### Recorded data
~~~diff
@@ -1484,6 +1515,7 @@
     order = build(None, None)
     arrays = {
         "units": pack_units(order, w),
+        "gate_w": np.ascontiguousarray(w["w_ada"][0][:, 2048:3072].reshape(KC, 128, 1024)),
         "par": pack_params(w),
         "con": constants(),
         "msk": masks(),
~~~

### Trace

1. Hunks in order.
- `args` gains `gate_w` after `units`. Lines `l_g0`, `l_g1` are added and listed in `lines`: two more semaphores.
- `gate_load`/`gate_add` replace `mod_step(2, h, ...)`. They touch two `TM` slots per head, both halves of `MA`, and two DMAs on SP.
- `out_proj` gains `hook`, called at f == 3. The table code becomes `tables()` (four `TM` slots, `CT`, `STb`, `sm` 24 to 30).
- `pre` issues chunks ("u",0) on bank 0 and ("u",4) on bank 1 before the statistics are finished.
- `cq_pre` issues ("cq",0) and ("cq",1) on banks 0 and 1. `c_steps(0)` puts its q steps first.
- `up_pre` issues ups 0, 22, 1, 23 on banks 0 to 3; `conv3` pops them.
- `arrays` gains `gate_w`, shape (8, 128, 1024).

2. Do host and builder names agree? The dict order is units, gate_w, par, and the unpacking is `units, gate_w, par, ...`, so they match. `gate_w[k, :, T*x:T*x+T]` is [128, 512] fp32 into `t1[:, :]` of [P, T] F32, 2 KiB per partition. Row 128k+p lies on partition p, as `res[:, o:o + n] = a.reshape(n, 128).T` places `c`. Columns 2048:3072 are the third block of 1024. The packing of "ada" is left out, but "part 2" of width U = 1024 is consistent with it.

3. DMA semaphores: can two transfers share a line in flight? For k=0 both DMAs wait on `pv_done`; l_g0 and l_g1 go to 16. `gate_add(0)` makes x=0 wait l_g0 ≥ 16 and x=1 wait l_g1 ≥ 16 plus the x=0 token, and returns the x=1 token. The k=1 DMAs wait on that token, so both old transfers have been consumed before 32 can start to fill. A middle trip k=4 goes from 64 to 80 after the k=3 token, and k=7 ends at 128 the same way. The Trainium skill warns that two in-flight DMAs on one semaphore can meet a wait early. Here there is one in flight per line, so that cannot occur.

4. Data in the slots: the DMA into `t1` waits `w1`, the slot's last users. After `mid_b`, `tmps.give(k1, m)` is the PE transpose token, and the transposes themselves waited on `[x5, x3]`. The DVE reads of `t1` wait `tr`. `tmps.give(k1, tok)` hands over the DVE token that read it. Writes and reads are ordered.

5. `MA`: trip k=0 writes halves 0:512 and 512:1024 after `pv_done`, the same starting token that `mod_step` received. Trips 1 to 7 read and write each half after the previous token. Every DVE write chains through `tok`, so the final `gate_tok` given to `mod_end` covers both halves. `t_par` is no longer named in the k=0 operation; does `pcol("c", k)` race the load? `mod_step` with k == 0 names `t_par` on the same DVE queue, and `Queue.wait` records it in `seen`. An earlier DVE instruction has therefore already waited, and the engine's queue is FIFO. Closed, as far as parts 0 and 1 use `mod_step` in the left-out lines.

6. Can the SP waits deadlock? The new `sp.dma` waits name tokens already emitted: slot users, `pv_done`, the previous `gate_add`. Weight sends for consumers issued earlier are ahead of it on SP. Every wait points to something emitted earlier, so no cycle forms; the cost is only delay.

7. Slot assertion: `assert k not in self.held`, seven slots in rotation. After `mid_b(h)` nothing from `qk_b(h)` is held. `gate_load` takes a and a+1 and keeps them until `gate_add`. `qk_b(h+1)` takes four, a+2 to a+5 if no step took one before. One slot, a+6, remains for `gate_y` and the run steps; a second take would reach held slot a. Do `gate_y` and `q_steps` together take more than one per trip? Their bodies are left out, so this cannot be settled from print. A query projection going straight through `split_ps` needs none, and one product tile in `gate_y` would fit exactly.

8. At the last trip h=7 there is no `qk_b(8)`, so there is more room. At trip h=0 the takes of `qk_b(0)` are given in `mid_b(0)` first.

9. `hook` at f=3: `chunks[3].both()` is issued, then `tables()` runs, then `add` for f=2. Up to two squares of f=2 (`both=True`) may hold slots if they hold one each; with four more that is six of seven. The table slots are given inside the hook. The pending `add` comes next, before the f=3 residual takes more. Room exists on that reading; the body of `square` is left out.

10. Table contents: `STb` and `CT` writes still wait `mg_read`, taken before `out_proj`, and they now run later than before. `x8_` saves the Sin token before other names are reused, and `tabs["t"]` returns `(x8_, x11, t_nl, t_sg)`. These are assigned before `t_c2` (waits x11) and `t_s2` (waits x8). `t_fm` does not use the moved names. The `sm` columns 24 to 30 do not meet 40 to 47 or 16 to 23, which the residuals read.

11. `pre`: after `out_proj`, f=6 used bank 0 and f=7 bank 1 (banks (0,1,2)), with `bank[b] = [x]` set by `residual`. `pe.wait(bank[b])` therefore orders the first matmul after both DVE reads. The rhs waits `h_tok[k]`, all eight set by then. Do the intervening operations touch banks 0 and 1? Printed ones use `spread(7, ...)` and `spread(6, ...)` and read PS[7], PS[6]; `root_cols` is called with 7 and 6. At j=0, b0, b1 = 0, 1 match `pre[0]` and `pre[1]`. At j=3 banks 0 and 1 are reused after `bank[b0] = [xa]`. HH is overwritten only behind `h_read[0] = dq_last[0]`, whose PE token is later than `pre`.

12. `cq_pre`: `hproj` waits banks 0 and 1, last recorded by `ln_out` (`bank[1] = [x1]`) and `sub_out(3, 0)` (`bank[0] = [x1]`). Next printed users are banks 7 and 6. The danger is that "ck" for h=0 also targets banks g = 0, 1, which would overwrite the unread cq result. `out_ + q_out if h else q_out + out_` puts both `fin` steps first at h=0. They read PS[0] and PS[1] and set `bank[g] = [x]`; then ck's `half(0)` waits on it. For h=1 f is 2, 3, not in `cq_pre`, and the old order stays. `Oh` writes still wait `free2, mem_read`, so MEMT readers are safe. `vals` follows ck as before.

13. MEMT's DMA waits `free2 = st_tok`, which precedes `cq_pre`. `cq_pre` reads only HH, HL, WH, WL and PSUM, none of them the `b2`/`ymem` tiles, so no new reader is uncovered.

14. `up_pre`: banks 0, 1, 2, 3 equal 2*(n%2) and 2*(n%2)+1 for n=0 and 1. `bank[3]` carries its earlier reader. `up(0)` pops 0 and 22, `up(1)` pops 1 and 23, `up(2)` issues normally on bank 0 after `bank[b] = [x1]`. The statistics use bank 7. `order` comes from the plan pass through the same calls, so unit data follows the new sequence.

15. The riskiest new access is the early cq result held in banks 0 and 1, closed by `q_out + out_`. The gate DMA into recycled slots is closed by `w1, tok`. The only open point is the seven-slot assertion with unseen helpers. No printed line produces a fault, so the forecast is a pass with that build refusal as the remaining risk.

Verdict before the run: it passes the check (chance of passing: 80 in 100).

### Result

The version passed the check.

### What the exercise asks
For this exercise, copy every line of the data that holds "semaphores".

### Answer to this task
- `args` gains `gate_w` after `units`. Lines `l_g0`, `l_g1` are added and listed in `lines`: two more semaphores.
3. DMA semaphores: can two transfers share a line in flight? For k=0 both DMAs wait on `pv_done`; l_g0 and l_g1 go to 16. `gate_add(0)` makes x=0 wait l_g0 ≥ 16 and x=1 wait l_g1 ≥ 16 plus the x=0 token, and returns the x=1 token. The k=1 DMAs wait on that token, so both old transfers have been consumed before 32 can start to fill. A middle trip k=4 goes from 64 to 80 after the k=3 token, and k=7 ends at 128 the same way. The Trainium skill warns that two in-flight DMAs on one semaphore can meet a wait early. Here there is one in flight per line, so that cannot occur.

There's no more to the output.